» Work required: Write out the following listing's lines from the one with "is placed under" to the one with "4. Return values.", exactly, with both included and no others.

» Source material:
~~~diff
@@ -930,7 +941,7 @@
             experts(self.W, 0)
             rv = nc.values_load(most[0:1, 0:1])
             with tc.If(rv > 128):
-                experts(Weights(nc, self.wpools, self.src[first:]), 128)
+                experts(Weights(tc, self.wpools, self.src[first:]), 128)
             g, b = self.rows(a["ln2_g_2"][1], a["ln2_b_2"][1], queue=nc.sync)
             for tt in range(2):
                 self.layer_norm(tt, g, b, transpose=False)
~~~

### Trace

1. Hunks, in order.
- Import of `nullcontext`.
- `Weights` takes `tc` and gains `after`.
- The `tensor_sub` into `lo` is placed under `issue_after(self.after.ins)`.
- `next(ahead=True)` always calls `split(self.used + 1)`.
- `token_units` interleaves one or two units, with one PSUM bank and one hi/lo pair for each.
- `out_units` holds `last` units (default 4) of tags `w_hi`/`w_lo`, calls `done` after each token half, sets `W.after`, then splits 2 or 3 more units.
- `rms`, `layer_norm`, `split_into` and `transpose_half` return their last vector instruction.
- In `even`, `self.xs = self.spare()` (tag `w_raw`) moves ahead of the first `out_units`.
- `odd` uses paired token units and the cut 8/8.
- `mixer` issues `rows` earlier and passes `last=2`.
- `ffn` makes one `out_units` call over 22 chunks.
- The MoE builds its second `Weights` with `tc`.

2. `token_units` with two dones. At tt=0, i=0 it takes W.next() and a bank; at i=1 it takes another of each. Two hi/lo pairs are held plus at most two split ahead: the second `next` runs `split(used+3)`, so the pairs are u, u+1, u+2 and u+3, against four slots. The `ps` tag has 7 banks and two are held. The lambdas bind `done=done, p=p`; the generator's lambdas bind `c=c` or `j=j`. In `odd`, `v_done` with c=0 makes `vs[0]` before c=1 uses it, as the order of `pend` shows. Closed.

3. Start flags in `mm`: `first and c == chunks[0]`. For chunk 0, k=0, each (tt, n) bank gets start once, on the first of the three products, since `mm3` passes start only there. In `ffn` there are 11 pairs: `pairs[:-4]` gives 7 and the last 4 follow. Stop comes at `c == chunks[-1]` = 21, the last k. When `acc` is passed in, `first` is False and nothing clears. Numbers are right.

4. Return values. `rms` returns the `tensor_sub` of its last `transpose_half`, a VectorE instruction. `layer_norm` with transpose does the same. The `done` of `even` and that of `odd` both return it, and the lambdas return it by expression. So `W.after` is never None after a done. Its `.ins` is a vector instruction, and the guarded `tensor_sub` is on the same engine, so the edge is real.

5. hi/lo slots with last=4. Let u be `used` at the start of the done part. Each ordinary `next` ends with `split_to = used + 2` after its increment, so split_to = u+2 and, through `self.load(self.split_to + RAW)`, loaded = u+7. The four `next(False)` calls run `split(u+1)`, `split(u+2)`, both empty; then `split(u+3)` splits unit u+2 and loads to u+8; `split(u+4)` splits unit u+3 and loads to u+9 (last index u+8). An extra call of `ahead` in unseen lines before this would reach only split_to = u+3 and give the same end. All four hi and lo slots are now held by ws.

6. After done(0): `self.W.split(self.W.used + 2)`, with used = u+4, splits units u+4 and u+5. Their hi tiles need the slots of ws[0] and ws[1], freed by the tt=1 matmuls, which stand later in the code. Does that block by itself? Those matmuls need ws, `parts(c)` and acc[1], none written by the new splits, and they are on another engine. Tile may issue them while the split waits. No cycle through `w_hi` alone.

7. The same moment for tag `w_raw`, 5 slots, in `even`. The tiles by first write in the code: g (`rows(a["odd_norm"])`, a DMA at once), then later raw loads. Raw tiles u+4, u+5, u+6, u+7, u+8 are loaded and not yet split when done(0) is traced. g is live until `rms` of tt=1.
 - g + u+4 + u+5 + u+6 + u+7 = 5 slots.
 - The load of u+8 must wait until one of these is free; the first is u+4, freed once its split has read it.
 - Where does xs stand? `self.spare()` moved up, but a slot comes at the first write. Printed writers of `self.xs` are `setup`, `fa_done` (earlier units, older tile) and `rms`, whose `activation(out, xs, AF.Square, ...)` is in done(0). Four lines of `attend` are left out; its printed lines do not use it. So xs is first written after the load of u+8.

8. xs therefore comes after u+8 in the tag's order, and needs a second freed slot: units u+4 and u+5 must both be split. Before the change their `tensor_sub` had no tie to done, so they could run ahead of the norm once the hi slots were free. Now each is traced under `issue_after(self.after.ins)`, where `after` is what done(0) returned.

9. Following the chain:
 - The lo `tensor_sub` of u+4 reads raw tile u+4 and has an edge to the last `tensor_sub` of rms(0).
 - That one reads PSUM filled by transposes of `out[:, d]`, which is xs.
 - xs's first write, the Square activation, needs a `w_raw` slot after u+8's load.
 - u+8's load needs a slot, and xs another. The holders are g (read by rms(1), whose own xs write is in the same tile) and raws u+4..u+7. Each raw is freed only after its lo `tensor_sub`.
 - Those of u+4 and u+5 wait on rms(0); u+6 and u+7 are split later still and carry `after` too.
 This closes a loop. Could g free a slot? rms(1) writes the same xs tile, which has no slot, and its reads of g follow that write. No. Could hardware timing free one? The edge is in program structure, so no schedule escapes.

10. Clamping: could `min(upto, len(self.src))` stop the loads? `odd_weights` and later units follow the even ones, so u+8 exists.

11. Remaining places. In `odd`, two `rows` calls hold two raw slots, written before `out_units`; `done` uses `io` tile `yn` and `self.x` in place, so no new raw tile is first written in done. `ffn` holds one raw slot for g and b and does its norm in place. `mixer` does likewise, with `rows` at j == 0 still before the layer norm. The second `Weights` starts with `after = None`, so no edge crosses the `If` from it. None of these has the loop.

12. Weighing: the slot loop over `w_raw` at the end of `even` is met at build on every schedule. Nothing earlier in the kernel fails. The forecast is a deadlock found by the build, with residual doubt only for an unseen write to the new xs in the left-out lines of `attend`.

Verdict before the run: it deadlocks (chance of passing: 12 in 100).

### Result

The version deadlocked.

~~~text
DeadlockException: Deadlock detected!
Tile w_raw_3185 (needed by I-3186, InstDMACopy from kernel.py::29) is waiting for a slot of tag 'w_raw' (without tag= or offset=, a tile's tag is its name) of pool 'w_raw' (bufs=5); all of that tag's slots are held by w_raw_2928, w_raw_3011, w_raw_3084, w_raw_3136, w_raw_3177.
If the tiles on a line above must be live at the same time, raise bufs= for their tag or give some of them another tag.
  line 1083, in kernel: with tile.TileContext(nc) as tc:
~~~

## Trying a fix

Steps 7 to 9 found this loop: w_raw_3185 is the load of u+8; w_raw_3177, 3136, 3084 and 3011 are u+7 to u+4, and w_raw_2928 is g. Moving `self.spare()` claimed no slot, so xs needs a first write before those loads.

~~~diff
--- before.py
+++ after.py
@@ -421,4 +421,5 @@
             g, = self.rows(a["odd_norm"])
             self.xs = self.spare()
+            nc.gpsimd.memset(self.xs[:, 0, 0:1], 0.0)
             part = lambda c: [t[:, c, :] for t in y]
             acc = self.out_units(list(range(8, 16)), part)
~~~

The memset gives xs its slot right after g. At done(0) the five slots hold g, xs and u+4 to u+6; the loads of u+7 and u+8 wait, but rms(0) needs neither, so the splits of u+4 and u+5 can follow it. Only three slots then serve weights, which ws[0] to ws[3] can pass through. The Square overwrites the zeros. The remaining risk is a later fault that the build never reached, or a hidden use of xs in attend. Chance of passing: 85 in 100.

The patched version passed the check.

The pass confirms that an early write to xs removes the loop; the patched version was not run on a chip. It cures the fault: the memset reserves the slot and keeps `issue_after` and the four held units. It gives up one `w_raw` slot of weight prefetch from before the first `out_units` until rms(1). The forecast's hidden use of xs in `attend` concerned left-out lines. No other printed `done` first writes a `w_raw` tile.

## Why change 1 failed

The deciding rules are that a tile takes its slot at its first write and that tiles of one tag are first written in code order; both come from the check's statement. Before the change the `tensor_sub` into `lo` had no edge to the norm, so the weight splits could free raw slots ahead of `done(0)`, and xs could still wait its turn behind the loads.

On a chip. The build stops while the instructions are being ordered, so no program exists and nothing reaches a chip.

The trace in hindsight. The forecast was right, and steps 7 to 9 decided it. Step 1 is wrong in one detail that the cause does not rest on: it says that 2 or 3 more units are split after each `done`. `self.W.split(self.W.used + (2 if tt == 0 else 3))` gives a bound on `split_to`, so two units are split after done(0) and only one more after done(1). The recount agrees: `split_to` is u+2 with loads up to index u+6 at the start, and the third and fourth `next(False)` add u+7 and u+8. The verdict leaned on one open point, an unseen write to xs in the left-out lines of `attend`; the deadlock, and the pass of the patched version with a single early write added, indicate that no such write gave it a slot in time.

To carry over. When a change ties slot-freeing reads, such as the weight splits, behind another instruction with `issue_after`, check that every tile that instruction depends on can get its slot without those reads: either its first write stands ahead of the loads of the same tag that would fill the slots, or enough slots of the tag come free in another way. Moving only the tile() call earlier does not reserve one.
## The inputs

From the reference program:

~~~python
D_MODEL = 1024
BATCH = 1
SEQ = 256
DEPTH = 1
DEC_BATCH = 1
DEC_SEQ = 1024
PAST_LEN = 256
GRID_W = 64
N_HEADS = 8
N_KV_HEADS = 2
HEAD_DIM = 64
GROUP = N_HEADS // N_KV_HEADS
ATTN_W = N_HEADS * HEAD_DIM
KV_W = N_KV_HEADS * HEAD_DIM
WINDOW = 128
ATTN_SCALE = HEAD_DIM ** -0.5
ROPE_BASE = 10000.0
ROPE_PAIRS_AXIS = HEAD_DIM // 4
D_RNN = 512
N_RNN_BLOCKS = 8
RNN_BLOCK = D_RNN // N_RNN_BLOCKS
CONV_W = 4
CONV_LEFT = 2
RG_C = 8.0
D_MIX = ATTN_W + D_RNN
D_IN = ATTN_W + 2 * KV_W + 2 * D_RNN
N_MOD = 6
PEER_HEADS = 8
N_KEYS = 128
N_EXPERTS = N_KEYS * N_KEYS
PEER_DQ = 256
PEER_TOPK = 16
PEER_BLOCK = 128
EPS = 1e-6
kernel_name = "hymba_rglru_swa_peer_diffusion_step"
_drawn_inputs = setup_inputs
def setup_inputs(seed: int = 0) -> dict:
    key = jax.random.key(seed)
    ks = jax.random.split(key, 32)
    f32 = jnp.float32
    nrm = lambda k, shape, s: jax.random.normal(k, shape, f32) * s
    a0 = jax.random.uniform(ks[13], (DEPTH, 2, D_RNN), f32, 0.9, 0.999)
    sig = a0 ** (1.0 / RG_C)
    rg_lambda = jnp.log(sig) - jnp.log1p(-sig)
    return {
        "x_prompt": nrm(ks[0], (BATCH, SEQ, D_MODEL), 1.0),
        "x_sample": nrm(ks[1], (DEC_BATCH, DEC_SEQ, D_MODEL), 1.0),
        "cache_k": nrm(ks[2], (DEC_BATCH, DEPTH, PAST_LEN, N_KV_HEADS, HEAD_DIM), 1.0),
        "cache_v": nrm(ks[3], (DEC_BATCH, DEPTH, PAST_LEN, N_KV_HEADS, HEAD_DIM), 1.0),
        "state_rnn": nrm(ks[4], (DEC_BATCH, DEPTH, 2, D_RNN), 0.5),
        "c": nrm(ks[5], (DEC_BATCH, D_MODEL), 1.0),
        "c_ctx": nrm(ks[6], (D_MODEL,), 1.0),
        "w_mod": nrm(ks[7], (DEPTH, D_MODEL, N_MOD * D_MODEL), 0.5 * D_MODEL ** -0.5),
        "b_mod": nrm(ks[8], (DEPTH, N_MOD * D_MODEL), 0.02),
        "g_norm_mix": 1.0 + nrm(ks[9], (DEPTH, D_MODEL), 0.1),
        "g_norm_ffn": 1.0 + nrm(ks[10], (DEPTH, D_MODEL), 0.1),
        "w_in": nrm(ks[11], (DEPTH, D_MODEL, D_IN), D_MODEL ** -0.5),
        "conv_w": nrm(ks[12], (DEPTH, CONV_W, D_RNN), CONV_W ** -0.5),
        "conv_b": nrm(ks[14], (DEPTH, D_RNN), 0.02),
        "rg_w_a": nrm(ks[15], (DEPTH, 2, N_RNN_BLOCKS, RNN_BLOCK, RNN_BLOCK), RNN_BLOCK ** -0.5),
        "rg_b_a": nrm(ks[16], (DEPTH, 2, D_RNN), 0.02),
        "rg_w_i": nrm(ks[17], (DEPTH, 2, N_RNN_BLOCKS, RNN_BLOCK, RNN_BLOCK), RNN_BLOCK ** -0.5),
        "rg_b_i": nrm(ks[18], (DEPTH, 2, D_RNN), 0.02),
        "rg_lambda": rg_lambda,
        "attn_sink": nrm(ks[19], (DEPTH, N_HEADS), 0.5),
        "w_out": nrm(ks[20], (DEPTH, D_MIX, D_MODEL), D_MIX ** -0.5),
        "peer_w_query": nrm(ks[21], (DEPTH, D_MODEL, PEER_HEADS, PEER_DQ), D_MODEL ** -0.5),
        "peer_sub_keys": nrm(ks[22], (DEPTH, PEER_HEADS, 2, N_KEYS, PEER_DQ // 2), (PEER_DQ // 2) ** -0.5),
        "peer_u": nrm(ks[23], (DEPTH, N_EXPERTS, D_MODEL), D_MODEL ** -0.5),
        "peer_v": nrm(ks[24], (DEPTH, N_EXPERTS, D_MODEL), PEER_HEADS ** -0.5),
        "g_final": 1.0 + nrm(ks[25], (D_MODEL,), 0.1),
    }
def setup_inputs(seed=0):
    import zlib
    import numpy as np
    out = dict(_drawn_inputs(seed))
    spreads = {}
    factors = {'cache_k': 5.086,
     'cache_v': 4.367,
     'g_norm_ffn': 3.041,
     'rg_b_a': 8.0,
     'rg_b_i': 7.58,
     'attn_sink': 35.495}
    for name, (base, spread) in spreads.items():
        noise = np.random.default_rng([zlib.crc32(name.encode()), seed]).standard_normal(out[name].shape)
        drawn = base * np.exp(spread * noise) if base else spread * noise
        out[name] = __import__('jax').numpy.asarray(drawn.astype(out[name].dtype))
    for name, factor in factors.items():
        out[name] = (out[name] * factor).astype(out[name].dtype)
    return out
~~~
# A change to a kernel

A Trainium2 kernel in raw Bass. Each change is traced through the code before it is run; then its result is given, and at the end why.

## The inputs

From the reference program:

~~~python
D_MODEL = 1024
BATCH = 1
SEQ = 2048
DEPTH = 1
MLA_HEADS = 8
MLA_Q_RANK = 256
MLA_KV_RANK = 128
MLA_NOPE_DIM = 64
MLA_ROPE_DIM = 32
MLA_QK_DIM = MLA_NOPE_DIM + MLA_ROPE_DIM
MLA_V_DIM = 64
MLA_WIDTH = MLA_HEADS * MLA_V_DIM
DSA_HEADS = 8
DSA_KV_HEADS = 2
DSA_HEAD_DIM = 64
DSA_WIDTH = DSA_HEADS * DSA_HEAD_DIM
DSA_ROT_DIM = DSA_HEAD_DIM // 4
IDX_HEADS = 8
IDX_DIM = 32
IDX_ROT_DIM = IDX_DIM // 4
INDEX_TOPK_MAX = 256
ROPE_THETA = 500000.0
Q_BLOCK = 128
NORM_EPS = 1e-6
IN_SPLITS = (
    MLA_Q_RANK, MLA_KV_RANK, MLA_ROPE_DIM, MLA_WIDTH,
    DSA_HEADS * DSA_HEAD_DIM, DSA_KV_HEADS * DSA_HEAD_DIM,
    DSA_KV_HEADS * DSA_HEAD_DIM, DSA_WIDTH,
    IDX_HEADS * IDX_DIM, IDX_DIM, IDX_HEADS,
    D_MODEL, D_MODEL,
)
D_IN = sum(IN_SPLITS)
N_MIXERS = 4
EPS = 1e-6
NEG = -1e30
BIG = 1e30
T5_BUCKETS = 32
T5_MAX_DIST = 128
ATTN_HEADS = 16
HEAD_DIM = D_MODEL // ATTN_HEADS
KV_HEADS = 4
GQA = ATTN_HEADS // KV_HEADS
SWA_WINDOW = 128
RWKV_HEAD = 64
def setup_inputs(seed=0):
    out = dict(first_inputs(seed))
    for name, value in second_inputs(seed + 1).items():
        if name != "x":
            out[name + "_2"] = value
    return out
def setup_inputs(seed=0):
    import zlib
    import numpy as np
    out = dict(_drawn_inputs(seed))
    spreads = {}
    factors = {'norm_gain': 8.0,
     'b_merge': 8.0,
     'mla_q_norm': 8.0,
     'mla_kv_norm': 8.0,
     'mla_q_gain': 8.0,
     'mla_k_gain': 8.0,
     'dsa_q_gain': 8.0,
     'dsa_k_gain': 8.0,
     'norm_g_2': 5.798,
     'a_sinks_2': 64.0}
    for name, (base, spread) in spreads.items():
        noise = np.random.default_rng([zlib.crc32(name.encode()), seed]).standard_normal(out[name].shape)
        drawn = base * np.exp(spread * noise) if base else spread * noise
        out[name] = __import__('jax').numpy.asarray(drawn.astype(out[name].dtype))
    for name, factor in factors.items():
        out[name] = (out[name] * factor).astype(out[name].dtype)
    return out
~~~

» Answer for this exercise:
- The `tensor_sub` into `lo` is placed under `issue_after(self.after.ins)`.
- `next(ahead=True)` always calls `split(self.used + 1)`.
- `token_units` interleaves one or two units, with one PSUM bank and one hi/lo pair for each.
- `out_units` holds `last` units (default 4) of tags `w_hi`/`w_lo`, calls `done` after each token half, sets `W.after`, then splits 2 or 3 more units.
- `rms`, `layer_norm`, `split_into` and `transpose_half` return their last vector instruction.
- In `even`, `self.xs = self.spare()` (tag `w_raw`) moves ahead of the first `out_units`.
- `odd` uses paired token units and the cut 8/8.
- `mixer` issues `rows` earlier and passes `last=2`.
- `ffn` makes one `out_units` call over 22 chunks.
- The MoE builds its second `Weights` with `tc`.

2. `token_units` with two dones. At tt=0, i=0 it takes W.next() and a bank; at i=1 it takes another of each. Two hi/lo pairs are held plus at most two split ahead: the second `next` runs `split(used+3)`, so the pairs are u, u+1, u+2 and u+3, against four slots. The `ps` tag has 7 banks and two are held. The lambdas bind `done=done, p=p`; the generator's lambdas bind `c=c` or `j=j`. In `odd`, `v_done` with c=0 makes `vs[0]` before c=1 uses it, as the order of `pend` shows. Closed.

3. Start flags in `mm`: `first and c == chunks[0]`. For chunk 0, k=0, each (tt, n) bank gets start once, on the first of the three products, since `mm3` passes start only there. In `ffn` there are 11 pairs: `pairs[:-4]` gives 7 and the last 4 follow. Stop comes at `c == chunks[-1]` = 21, the last k. When `acc` is passed in, `first` is False and nothing clears. Numbers are right.

4. Return values. `rms` returns the `tensor_sub` of its last `transpose_half`, a VectorE instruction. `layer_norm` with transpose does the same. The `done` of `even` and that of `odd` both return it, and the lambdas return it by expression. So `W.after` is never None after a done. Its `.ins` is a vector instruction, and the guarded `tensor_sub` is on the same engine, so the edge is real.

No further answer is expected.